[[ RAW DATA, beginning ]]
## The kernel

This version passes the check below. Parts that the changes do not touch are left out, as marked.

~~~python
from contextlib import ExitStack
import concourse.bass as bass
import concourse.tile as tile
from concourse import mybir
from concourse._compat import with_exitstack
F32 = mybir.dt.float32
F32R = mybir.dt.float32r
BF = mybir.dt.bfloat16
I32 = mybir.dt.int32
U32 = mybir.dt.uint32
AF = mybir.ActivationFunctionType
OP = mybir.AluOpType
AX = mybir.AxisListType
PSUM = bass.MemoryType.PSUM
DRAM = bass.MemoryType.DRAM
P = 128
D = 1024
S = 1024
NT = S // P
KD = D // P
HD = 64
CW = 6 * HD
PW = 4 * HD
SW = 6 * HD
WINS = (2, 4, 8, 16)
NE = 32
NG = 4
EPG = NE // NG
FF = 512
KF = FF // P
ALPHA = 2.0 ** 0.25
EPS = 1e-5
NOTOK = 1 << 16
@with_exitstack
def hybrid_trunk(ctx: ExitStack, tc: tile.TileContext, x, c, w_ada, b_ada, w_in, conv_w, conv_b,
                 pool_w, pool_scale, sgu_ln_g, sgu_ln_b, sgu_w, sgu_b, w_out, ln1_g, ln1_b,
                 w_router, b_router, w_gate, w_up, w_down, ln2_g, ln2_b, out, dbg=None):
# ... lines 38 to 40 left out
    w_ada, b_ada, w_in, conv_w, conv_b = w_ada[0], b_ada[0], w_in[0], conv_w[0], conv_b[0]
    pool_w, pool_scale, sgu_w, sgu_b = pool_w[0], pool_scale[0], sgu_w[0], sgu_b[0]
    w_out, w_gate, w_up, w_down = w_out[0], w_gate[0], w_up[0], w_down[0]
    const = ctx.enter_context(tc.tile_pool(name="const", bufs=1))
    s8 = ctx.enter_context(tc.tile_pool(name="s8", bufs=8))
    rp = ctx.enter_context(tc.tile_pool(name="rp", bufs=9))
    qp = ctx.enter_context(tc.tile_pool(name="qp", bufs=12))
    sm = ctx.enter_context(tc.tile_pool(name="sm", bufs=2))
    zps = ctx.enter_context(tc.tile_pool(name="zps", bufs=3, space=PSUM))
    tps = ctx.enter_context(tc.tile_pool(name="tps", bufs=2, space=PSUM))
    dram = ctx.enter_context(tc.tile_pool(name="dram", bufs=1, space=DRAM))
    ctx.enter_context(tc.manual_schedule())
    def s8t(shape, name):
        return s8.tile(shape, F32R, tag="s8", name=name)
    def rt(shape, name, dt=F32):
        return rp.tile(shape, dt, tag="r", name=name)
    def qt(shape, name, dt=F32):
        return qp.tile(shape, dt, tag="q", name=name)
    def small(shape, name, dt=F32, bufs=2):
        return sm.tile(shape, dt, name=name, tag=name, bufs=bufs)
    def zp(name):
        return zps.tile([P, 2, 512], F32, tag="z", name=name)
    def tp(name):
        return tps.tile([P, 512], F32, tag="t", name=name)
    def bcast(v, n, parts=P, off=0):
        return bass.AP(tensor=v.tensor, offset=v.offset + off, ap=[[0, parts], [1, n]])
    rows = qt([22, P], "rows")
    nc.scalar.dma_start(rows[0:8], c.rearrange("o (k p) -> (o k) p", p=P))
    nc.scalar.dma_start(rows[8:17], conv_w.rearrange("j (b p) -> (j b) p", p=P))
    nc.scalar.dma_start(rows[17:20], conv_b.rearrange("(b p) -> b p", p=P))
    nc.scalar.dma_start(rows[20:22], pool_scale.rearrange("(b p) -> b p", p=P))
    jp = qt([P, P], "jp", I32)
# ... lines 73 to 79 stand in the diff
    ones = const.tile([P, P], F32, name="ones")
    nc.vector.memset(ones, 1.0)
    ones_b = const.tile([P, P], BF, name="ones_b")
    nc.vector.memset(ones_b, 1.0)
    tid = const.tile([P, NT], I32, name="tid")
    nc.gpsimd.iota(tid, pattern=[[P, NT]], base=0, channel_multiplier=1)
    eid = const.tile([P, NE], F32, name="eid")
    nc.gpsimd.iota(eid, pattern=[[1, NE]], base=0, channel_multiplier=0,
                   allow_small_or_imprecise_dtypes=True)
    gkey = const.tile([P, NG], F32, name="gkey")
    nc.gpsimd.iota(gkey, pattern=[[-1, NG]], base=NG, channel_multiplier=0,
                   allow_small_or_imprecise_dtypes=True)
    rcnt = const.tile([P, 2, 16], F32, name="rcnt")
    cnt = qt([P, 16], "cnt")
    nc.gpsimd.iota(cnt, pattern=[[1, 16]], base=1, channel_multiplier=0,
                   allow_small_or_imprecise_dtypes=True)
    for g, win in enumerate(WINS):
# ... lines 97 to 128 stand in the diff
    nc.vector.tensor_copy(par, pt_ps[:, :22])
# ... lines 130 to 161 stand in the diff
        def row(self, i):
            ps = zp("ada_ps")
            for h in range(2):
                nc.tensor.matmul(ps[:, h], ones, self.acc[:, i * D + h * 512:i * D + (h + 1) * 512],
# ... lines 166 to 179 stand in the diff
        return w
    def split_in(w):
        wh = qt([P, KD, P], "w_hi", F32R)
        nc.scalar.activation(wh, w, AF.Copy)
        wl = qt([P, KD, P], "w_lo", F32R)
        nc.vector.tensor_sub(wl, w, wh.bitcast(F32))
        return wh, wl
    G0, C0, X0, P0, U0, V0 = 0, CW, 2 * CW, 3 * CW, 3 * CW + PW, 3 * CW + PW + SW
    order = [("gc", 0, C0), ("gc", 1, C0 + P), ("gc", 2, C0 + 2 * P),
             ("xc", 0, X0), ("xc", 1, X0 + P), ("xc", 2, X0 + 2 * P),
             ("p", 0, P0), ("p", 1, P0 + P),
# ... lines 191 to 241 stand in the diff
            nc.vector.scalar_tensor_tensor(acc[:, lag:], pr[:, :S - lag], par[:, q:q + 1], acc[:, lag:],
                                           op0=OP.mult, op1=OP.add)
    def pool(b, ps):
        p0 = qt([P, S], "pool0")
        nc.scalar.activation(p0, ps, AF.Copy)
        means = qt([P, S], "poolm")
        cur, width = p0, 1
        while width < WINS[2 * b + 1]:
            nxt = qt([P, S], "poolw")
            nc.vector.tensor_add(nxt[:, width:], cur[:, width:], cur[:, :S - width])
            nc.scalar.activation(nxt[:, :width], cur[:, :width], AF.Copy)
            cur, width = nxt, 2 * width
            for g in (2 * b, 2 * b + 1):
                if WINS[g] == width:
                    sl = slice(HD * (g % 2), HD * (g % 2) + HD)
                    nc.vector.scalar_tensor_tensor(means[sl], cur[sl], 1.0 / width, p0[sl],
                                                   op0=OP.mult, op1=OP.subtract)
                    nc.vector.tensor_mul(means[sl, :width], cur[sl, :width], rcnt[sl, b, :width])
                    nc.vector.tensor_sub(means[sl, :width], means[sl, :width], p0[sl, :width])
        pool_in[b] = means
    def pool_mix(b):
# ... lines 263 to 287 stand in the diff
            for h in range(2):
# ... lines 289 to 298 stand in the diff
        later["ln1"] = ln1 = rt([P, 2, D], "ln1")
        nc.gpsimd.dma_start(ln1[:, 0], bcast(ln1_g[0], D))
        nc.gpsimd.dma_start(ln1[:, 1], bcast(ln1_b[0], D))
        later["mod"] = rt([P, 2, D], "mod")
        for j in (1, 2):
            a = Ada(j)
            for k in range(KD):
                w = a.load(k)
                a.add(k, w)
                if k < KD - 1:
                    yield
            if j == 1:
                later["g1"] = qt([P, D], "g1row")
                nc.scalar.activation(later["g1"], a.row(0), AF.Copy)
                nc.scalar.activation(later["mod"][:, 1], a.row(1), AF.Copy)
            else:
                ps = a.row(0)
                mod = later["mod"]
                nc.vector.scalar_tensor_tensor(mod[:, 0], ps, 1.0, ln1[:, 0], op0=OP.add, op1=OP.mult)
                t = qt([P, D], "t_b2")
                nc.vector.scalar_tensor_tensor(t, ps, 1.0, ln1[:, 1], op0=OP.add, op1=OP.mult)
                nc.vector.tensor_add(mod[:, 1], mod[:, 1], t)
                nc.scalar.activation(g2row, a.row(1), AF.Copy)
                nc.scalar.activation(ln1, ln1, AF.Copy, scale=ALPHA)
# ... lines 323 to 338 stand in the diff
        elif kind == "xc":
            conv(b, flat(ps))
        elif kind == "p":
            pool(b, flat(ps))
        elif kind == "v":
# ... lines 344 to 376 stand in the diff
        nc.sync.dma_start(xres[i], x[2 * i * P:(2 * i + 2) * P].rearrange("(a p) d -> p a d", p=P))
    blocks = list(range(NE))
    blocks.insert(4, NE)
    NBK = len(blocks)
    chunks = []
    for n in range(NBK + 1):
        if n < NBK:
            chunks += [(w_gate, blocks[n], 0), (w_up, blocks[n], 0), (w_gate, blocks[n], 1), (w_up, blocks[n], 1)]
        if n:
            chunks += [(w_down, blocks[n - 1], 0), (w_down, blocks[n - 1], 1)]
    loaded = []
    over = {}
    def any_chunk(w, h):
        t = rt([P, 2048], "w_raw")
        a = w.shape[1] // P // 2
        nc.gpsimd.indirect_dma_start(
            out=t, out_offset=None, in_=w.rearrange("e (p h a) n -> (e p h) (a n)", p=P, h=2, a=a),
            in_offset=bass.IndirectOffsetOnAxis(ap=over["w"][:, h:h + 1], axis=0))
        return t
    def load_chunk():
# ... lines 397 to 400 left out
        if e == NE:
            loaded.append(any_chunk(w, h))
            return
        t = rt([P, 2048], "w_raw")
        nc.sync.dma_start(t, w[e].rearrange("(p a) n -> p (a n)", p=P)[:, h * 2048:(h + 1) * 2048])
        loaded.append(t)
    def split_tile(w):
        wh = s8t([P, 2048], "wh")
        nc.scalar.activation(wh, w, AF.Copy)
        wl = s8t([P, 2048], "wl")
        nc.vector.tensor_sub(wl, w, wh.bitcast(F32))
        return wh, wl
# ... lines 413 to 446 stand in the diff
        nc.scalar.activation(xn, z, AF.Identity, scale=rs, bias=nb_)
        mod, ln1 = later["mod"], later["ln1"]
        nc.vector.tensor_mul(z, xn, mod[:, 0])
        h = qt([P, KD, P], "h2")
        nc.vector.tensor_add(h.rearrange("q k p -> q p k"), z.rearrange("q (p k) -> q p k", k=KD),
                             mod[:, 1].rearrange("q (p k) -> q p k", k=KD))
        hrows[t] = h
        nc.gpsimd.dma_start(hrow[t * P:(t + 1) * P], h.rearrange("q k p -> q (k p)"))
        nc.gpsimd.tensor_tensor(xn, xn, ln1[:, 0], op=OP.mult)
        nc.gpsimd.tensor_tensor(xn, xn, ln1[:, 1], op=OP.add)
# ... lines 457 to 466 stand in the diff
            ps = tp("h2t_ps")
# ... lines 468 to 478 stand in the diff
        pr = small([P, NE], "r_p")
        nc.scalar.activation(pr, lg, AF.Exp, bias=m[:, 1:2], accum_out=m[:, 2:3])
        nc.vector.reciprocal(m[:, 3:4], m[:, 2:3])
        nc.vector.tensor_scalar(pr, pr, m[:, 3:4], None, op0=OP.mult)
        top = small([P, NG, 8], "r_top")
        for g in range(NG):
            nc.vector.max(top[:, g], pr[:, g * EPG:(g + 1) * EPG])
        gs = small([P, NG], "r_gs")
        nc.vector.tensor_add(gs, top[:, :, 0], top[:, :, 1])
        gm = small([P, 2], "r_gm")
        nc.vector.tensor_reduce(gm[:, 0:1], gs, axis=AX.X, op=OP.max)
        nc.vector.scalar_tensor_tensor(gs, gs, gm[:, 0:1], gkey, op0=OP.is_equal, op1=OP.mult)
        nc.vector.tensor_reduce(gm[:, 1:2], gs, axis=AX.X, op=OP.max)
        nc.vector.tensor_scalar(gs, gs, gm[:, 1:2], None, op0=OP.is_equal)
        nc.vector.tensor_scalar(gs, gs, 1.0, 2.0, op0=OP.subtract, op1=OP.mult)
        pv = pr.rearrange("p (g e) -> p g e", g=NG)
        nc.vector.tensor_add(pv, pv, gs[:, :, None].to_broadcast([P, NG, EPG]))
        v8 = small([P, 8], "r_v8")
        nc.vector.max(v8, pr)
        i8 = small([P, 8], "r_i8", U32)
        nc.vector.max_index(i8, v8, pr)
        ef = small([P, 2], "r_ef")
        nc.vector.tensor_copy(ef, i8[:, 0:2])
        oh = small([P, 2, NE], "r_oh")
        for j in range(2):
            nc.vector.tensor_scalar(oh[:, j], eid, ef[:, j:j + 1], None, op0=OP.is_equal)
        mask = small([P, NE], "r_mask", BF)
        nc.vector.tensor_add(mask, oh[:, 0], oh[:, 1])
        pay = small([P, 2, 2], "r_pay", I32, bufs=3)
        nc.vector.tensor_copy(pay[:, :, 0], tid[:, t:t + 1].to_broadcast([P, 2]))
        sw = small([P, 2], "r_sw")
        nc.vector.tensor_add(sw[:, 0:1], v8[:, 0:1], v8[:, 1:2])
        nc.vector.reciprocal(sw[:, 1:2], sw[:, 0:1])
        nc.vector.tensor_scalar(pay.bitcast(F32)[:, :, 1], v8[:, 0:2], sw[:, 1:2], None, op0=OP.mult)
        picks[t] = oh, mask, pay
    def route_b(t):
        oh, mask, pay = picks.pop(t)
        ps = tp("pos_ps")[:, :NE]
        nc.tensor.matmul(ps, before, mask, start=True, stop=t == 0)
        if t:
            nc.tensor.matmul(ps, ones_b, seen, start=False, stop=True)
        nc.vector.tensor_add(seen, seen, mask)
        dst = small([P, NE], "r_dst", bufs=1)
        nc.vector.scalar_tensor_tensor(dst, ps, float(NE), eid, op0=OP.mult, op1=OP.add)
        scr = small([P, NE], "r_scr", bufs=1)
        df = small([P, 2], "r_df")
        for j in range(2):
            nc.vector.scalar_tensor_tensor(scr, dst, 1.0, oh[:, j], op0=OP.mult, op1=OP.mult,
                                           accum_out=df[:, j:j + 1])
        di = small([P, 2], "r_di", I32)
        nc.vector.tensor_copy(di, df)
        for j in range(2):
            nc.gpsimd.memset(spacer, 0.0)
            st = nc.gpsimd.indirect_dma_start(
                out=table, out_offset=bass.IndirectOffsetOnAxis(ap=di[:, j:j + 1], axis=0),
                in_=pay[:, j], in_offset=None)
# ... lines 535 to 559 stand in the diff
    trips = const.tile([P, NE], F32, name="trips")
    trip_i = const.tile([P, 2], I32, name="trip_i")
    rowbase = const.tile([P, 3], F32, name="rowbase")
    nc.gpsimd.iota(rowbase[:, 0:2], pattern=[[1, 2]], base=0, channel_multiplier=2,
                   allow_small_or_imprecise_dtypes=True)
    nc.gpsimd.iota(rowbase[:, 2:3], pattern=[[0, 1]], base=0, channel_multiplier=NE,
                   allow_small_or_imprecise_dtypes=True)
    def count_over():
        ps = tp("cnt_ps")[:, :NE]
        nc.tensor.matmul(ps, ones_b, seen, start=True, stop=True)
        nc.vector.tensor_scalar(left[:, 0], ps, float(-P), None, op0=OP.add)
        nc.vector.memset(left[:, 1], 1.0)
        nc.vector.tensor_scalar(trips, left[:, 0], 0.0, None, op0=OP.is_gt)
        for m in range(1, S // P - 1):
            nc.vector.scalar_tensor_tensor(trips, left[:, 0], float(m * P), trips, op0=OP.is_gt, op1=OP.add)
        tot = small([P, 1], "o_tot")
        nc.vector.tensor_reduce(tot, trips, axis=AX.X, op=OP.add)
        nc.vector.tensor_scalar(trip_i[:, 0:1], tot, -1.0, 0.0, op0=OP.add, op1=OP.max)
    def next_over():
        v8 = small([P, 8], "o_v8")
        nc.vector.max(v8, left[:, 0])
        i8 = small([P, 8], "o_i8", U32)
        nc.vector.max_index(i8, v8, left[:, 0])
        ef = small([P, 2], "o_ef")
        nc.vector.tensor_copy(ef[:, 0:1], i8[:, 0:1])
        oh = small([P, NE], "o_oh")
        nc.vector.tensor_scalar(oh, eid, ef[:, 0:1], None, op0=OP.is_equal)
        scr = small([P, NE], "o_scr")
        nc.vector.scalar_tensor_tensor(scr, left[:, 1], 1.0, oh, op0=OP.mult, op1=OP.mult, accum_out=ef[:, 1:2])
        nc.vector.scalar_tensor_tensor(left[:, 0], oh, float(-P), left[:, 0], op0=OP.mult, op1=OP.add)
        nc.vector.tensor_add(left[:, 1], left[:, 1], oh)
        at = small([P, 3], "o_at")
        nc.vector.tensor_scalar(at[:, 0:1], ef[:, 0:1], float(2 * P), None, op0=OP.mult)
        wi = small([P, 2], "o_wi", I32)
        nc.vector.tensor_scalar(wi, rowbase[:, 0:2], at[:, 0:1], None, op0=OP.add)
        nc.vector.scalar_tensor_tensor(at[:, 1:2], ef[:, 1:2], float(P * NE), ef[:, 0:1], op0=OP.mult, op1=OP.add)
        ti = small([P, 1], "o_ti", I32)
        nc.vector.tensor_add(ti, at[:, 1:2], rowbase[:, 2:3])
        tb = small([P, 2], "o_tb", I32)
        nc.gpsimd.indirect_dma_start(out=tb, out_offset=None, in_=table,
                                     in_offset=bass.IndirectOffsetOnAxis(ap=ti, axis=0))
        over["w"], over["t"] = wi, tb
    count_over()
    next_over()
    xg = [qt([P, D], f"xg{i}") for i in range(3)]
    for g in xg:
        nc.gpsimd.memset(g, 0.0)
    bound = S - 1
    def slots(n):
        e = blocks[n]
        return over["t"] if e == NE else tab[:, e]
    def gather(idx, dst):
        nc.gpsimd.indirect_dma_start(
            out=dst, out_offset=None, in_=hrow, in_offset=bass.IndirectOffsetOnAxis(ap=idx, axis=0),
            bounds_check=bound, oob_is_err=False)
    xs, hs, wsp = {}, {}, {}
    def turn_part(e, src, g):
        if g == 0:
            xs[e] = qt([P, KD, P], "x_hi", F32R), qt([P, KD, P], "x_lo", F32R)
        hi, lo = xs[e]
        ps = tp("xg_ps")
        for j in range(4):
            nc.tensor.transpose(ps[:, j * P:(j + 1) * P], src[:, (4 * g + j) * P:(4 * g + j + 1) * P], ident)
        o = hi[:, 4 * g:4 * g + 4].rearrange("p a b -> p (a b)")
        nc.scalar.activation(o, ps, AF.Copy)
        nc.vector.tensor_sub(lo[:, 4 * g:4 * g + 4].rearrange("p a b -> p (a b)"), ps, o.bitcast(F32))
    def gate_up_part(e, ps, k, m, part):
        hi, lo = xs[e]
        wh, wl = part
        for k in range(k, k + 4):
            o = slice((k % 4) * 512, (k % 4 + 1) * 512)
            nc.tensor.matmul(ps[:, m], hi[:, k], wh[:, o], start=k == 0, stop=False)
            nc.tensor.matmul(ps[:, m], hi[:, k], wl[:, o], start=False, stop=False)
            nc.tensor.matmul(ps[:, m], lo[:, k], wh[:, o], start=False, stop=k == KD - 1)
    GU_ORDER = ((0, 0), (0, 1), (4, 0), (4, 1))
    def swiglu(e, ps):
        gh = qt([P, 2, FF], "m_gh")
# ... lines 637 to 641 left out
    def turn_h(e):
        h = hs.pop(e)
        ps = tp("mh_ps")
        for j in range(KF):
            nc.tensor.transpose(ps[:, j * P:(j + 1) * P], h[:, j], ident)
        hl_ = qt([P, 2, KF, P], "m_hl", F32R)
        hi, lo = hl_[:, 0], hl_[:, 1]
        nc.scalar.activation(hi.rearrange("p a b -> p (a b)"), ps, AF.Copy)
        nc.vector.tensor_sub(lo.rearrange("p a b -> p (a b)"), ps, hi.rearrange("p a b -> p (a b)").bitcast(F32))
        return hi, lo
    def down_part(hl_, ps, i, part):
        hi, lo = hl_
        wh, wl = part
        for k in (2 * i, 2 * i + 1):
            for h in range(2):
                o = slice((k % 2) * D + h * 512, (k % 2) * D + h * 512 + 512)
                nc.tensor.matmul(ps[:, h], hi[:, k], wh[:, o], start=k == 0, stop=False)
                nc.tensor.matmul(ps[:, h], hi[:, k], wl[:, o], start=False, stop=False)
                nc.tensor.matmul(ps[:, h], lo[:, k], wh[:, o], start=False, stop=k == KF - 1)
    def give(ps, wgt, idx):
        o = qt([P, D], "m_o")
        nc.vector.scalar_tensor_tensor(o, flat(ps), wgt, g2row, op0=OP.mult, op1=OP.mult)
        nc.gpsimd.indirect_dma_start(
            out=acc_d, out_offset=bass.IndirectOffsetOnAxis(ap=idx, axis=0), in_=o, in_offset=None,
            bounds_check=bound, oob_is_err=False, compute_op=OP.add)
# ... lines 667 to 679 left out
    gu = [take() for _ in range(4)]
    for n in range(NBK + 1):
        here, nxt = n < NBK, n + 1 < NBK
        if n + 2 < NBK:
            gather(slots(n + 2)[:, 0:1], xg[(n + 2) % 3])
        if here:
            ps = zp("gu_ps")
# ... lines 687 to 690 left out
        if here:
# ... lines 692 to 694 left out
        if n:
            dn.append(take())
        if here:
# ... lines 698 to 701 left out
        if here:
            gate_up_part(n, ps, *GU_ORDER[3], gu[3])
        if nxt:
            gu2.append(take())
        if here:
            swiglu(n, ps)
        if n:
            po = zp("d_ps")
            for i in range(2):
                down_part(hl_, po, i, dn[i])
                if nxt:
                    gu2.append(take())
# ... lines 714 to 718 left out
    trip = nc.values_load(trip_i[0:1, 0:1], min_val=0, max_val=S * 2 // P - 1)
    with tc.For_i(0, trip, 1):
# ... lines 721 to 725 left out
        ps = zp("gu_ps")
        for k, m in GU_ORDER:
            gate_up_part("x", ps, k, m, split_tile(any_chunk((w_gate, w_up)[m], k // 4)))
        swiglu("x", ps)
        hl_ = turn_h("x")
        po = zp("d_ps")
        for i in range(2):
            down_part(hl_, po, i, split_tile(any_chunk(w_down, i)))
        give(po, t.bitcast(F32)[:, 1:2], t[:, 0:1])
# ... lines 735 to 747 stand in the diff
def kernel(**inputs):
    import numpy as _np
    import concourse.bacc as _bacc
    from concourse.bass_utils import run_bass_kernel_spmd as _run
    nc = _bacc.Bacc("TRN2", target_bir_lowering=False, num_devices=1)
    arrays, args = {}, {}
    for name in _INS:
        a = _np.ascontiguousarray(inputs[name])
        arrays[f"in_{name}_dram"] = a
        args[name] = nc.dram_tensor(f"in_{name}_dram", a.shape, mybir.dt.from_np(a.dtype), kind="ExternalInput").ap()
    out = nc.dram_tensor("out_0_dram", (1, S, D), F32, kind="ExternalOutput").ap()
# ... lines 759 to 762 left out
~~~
[[ RAW DATA, end ]]
» **WORK INSTRUCTION**: Once you have located every line with the word "swiglu" in the material above, list those lines.

» **SOLUTION**:
    def swiglu(e, ps):
            swiglu(n, ps)
        swiglu("x", ps)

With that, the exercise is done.